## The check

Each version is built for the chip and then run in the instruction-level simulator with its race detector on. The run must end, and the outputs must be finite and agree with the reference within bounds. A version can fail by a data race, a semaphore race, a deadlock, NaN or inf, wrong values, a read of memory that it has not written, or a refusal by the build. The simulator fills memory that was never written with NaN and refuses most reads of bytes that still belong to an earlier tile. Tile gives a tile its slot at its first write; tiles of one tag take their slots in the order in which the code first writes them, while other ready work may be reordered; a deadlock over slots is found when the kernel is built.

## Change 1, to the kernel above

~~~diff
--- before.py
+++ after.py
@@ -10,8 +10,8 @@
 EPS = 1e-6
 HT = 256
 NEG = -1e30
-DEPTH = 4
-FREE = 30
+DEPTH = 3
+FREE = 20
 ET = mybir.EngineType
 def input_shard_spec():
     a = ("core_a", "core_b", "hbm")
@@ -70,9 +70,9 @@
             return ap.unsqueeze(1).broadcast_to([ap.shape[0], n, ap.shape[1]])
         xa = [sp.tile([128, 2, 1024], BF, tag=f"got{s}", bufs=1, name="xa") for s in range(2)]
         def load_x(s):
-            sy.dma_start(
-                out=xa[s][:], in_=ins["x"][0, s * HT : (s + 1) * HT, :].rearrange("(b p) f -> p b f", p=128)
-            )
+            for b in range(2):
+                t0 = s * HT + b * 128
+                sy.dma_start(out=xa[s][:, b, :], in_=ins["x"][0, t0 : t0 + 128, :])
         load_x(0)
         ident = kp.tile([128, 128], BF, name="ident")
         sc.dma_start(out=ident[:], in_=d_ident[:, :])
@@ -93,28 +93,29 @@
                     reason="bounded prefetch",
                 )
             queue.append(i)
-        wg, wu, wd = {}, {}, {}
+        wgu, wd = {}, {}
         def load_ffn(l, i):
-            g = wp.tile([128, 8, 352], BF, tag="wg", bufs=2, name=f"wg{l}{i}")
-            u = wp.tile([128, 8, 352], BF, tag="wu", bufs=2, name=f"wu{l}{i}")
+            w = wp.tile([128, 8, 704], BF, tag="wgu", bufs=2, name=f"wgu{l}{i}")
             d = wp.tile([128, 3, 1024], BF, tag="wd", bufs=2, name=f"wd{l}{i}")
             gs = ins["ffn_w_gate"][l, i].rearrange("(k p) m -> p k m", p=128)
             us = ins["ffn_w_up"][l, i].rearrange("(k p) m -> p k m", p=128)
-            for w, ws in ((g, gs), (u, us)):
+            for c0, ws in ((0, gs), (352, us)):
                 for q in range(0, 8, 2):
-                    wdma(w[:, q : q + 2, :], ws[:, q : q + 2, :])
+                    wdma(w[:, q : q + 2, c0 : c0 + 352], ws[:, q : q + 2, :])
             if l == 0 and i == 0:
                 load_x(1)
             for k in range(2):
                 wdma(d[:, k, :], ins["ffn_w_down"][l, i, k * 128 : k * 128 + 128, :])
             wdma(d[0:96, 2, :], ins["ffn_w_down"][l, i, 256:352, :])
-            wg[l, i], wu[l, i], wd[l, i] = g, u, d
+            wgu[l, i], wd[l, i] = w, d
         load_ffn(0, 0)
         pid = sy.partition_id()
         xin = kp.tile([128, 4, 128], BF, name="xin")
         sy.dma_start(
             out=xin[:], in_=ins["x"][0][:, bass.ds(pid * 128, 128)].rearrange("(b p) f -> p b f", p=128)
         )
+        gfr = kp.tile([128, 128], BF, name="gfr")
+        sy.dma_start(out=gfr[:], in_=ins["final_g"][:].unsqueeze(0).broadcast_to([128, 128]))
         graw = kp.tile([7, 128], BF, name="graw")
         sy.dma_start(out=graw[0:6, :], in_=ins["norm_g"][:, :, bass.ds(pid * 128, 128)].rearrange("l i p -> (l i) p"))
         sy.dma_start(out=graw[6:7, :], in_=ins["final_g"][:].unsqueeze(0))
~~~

===============

> Work request
Wherever the string "tile" appears in the entries above, return the line it appears on.

> Solved problem
Each version is built for the chip and then run in the instruction-level simulator with its race detector on. The run must end, and the outputs must be finite and agree with the reference within bounds. A version can fail by a data race, a semaphore race, a deadlock, NaN or inf, wrong values, a read of memory that it has not written, or a refusal by the build. The simulator fills memory that was never written with NaN and refuses most reads of bytes that still belong to an earlier tile. Tile gives a tile its slot at its first write; tiles of one tag take their slots in the order in which the code first writes them, while other ready work may be reordered; a deadlock over slots is found when the kernel is built.
         xa = [sp.tile([128, 2, 1024], BF, tag=f"got{s}", bufs=1, name="xa") for s in range(2)]
         ident = kp.tile([128, 128], BF, name="ident")
-            g = wp.tile([128, 8, 352], BF, tag="wg", bufs=2, name=f"wg{l}{i}")
-            u = wp.tile([128, 8, 352], BF, tag="wu", bufs=2, name=f"wu{l}{i}")
+            w = wp.tile([128, 8, 704], BF, tag="wgu", bufs=2, name=f"wgu{l}{i}")
             d = wp.tile([128, 3, 1024], BF, tag="wd", bufs=2, name=f"wd{l}{i}")
         xin = kp.tile([128, 4, 128], BF, name="xin")
+        gfr = kp.tile([128, 128], BF, name="gfr")
         graw = kp.tile([7, 128], BF, name="graw")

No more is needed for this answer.